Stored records

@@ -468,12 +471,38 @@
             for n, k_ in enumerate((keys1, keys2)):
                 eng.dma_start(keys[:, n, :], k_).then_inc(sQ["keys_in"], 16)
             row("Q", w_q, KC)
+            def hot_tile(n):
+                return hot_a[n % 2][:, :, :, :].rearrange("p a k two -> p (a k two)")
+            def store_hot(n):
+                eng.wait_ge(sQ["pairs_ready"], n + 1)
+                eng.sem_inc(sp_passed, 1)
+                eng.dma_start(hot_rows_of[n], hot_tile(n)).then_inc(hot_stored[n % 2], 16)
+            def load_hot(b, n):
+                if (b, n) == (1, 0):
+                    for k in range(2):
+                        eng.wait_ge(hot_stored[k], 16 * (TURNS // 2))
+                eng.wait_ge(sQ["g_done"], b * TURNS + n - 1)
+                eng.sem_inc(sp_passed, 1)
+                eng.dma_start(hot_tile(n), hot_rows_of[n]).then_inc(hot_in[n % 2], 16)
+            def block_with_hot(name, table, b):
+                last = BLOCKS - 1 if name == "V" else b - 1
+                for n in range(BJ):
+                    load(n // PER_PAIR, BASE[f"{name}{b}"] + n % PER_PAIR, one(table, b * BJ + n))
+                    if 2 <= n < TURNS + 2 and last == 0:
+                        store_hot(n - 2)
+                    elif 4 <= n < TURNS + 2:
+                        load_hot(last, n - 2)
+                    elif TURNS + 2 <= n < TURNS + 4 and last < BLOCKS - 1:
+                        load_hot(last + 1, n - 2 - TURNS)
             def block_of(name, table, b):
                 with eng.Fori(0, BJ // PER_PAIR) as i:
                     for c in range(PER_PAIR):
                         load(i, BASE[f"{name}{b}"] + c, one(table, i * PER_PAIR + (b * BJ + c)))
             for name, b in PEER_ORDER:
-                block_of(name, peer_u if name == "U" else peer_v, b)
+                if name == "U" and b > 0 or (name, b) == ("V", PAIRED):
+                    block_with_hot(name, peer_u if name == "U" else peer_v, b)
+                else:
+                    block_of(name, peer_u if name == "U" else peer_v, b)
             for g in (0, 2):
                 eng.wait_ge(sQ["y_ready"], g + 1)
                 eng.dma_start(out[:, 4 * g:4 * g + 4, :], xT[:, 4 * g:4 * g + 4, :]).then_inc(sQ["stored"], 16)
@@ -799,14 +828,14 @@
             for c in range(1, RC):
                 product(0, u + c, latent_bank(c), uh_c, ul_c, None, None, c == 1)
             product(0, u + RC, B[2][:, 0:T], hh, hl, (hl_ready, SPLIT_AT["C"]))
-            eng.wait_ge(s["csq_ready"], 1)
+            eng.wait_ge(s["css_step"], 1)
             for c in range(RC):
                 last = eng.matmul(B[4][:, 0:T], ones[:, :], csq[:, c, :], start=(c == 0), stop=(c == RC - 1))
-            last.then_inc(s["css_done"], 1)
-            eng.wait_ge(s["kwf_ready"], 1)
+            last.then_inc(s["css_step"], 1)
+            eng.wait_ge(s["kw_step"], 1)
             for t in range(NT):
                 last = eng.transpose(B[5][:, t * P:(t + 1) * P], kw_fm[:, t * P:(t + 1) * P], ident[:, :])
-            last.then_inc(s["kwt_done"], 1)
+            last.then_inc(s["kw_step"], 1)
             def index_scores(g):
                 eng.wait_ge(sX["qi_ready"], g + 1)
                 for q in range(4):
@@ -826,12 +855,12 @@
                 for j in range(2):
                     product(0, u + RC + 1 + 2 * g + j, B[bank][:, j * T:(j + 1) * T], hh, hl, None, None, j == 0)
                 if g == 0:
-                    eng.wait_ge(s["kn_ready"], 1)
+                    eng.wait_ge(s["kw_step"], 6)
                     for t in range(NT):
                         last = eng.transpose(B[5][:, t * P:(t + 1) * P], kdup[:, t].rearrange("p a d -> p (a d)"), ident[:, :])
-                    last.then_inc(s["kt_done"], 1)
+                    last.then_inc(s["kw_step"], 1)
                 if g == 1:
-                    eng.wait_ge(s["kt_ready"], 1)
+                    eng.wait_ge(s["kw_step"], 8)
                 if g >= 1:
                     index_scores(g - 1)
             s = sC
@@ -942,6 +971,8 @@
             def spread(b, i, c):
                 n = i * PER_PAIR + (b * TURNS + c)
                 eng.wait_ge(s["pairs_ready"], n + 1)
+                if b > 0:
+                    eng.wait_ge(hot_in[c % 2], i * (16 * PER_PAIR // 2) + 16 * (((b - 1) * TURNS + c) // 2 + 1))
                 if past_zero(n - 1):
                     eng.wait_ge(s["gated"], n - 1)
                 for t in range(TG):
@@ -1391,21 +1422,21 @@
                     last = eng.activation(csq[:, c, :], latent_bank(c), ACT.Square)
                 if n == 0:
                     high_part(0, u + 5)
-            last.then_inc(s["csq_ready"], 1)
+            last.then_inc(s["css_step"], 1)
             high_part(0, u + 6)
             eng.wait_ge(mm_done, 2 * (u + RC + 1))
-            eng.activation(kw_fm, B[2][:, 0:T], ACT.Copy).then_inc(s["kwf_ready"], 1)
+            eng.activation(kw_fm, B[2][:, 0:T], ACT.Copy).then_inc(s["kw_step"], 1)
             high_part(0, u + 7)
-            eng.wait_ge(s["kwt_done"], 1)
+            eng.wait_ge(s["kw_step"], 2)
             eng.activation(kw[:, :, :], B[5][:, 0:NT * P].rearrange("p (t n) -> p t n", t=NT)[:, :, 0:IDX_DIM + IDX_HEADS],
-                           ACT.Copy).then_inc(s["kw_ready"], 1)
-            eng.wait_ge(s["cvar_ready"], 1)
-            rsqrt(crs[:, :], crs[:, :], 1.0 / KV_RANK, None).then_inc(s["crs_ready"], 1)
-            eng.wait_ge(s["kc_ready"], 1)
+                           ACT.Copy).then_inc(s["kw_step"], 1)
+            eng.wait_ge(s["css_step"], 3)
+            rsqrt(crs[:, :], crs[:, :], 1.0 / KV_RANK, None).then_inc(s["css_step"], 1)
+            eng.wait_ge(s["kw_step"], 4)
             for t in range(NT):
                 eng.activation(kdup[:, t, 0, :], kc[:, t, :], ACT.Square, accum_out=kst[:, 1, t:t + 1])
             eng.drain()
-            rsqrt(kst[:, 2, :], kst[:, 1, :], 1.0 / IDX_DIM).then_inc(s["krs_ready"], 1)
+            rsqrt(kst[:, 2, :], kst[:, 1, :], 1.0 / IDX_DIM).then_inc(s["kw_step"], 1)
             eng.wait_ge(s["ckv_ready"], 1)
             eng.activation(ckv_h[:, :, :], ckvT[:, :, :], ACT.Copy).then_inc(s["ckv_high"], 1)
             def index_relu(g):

Exercise -
Wherever a line in the records above includes "transpose", count it, then give the total and nothing besides.

Task result -
2